Records from a collection:
-- Opening Marker --

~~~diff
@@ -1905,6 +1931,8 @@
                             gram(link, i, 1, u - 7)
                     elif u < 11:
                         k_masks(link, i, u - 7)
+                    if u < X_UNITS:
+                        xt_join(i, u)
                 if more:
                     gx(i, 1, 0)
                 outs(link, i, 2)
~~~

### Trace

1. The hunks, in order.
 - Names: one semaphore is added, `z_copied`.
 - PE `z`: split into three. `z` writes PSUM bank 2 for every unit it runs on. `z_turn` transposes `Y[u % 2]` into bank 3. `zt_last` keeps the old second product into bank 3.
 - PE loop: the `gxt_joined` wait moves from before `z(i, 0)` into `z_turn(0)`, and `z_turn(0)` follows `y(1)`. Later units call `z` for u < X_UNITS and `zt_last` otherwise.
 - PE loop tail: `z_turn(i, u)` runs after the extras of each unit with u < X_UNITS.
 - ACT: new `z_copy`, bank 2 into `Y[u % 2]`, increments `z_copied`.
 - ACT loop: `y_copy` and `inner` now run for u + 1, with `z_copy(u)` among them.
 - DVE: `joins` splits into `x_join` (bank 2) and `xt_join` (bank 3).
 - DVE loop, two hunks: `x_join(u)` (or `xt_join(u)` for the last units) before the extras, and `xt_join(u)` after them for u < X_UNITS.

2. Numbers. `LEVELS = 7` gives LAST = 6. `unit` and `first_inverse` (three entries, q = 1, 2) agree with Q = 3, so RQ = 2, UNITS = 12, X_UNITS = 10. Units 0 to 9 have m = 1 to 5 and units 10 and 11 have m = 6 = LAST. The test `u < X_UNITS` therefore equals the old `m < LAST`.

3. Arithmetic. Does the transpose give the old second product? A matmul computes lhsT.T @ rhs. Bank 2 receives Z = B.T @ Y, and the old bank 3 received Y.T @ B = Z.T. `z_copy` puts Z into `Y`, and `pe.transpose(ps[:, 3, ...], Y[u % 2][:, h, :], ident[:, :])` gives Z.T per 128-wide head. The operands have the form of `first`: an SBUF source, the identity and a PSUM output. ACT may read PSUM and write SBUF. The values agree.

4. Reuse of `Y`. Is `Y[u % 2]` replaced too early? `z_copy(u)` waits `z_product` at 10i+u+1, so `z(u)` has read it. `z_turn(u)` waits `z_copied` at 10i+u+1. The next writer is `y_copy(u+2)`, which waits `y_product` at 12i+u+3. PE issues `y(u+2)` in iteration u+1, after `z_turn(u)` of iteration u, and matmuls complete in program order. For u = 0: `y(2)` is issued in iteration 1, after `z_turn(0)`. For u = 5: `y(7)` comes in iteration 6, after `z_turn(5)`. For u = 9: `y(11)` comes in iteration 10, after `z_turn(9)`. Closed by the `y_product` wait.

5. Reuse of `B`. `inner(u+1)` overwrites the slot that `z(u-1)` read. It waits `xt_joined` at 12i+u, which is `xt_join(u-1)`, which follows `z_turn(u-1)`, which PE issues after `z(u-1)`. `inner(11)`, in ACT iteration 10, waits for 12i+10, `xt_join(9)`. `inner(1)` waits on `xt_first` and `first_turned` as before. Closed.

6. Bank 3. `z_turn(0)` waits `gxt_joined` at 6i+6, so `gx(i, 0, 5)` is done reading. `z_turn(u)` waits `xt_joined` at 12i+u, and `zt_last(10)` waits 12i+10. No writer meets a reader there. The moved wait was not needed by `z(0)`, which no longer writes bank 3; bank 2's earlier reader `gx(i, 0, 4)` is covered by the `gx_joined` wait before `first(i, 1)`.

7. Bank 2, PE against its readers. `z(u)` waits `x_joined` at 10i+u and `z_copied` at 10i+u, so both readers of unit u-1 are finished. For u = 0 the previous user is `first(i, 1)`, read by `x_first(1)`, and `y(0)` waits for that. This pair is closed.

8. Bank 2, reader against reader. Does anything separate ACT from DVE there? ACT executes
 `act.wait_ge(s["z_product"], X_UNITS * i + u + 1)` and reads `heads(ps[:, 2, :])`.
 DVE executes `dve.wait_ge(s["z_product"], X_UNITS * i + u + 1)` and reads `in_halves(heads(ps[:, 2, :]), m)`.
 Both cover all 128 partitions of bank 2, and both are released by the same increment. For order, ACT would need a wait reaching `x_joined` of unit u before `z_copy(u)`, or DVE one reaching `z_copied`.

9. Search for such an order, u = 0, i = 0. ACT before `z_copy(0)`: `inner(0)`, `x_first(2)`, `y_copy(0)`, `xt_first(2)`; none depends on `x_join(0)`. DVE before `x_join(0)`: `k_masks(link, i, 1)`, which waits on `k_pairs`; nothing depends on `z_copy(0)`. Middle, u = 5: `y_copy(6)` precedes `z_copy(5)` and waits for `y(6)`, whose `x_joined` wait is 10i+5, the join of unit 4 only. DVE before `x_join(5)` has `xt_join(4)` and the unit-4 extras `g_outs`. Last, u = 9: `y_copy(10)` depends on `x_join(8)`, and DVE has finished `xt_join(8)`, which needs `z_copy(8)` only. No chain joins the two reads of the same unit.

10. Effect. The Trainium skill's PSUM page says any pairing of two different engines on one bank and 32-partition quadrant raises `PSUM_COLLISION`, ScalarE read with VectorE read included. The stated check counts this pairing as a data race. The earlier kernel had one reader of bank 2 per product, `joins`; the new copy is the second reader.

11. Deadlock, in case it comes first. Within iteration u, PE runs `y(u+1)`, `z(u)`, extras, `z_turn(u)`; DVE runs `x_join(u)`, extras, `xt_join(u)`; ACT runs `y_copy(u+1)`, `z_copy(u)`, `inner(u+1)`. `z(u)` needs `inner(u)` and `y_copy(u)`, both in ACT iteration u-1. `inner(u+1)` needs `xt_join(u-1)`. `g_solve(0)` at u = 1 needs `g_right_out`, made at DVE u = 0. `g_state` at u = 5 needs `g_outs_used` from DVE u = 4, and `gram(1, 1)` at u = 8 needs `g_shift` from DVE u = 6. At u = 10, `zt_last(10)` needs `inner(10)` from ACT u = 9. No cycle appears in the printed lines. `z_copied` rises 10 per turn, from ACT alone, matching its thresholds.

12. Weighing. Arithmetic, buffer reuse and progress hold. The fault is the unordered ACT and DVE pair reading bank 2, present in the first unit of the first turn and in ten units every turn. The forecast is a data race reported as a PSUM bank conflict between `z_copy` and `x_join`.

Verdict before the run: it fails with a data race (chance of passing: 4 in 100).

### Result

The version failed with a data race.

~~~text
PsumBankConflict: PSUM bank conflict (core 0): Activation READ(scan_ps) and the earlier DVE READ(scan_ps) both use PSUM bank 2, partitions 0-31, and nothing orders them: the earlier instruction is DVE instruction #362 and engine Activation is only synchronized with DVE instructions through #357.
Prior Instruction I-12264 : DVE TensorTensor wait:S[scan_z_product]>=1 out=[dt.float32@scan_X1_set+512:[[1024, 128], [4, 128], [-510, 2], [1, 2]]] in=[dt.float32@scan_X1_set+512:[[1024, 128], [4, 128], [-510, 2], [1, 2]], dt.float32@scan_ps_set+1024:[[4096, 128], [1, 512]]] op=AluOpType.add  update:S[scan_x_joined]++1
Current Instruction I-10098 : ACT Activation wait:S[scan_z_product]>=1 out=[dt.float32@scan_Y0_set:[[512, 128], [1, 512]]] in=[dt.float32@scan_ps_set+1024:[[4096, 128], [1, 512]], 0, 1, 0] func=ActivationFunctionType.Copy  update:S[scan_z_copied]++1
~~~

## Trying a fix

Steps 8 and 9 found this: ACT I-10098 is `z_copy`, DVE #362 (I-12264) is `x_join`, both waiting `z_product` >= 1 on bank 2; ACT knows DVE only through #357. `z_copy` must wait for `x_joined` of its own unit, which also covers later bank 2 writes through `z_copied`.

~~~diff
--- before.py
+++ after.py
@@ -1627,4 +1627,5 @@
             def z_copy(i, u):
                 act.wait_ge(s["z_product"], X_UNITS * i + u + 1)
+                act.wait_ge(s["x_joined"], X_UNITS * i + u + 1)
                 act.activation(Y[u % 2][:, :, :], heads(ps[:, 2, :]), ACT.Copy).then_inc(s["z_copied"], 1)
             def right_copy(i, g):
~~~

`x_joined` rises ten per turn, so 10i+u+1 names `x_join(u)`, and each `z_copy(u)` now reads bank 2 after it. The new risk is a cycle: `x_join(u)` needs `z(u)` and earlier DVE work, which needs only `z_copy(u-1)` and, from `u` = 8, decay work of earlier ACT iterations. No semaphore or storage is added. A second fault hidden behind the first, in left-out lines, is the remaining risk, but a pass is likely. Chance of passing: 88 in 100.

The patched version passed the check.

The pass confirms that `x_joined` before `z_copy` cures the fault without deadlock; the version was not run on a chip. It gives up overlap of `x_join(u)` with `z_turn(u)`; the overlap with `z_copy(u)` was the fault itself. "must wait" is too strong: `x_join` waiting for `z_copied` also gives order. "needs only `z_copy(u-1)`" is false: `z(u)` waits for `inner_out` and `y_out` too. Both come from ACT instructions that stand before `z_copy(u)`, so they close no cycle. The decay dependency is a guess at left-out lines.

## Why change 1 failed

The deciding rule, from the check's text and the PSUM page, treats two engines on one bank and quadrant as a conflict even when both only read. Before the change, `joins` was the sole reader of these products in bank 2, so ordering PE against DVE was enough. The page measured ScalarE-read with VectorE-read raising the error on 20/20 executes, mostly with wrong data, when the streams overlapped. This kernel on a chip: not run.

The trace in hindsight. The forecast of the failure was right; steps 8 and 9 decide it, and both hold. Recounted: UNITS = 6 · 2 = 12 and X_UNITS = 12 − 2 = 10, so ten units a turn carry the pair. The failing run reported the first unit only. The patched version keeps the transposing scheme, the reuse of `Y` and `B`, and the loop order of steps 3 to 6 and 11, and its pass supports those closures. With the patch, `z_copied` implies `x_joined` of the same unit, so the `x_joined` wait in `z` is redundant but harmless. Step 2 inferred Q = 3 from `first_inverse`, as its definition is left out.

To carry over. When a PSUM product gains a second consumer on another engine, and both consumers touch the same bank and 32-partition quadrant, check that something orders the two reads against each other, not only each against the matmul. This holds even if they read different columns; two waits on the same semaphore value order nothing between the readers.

-- Closing Marker --

— Problem —
Set down precisely the lines above between the line holding "4. Reuse of" and the line holding "Both cover all", inclusive, and nothing beyond them.

— The completed task —
4. Reuse of `Y`. Is `Y[u % 2]` replaced too early? `z_copy(u)` waits `z_product` at 10i+u+1, so `z(u)` has read it. `z_turn(u)` waits `z_copied` at 10i+u+1. The next writer is `y_copy(u+2)`, which waits `y_product` at 12i+u+3. PE issues `y(u+2)` in iteration u+1, after `z_turn(u)` of iteration u, and matmuls complete in program order. For u = 0: `y(2)` is issued in iteration 1, after `z_turn(0)`. For u = 5: `y(7)` comes in iteration 6, after `z_turn(5)`. For u = 9: `y(11)` comes in iteration 10, after `z_turn(9)`. Closed by the `y_product` wait.

5. Reuse of `B`. `inner(u+1)` overwrites the slot that `z(u-1)` read. It waits `xt_joined` at 12i+u, which is `xt_join(u-1)`, which follows `z_turn(u-1)`, which PE issues after `z(u-1)`. `inner(11)`, in ACT iteration 10, waits for 12i+10, `xt_join(9)`. `inner(1)` waits on `xt_first` and `first_turned` as before. Closed.

6. Bank 3. `z_turn(0)` waits `gxt_joined` at 6i+6, so `gx(i, 0, 5)` is done reading. `z_turn(u)` waits `xt_joined` at 12i+u, and `zt_last(10)` waits 12i+10. No writer meets a reader there. The moved wait was not needed by `z(0)`, which no longer writes bank 3; bank 2's earlier reader `gx(i, 0, 4)` is covered by the `gx_joined` wait before `first(i, 1)`.

7. Bank 2, PE against its readers. `z(u)` waits `x_joined` at 10i+u and `z_copied` at 10i+u, so both readers of unit u-1 are finished. For u = 0 the previous user is `first(i, 1)`, read by `x_first(1)`, and `y(0)` waits for that. This pair is closed.

8. Bank 2, reader against reader. Does anything separate ACT from DVE there? ACT executes
 `act.wait_ge(s["z_product"], X_UNITS * i + u + 1)` and reads `heads(ps[:, 2, :])`.
 DVE executes `dve.wait_ge(s["z_product"], X_UNITS * i + u + 1)` and reads `in_halves(heads(ps[:, 2, :]), m)`.
 Both cover all 128 partitions of bank 2, and both are released by the same increment. For order, ACT would need a wait reaching `x_joined` of unit u before `z_copy(u)`, or DVE one reaching `z_copied`.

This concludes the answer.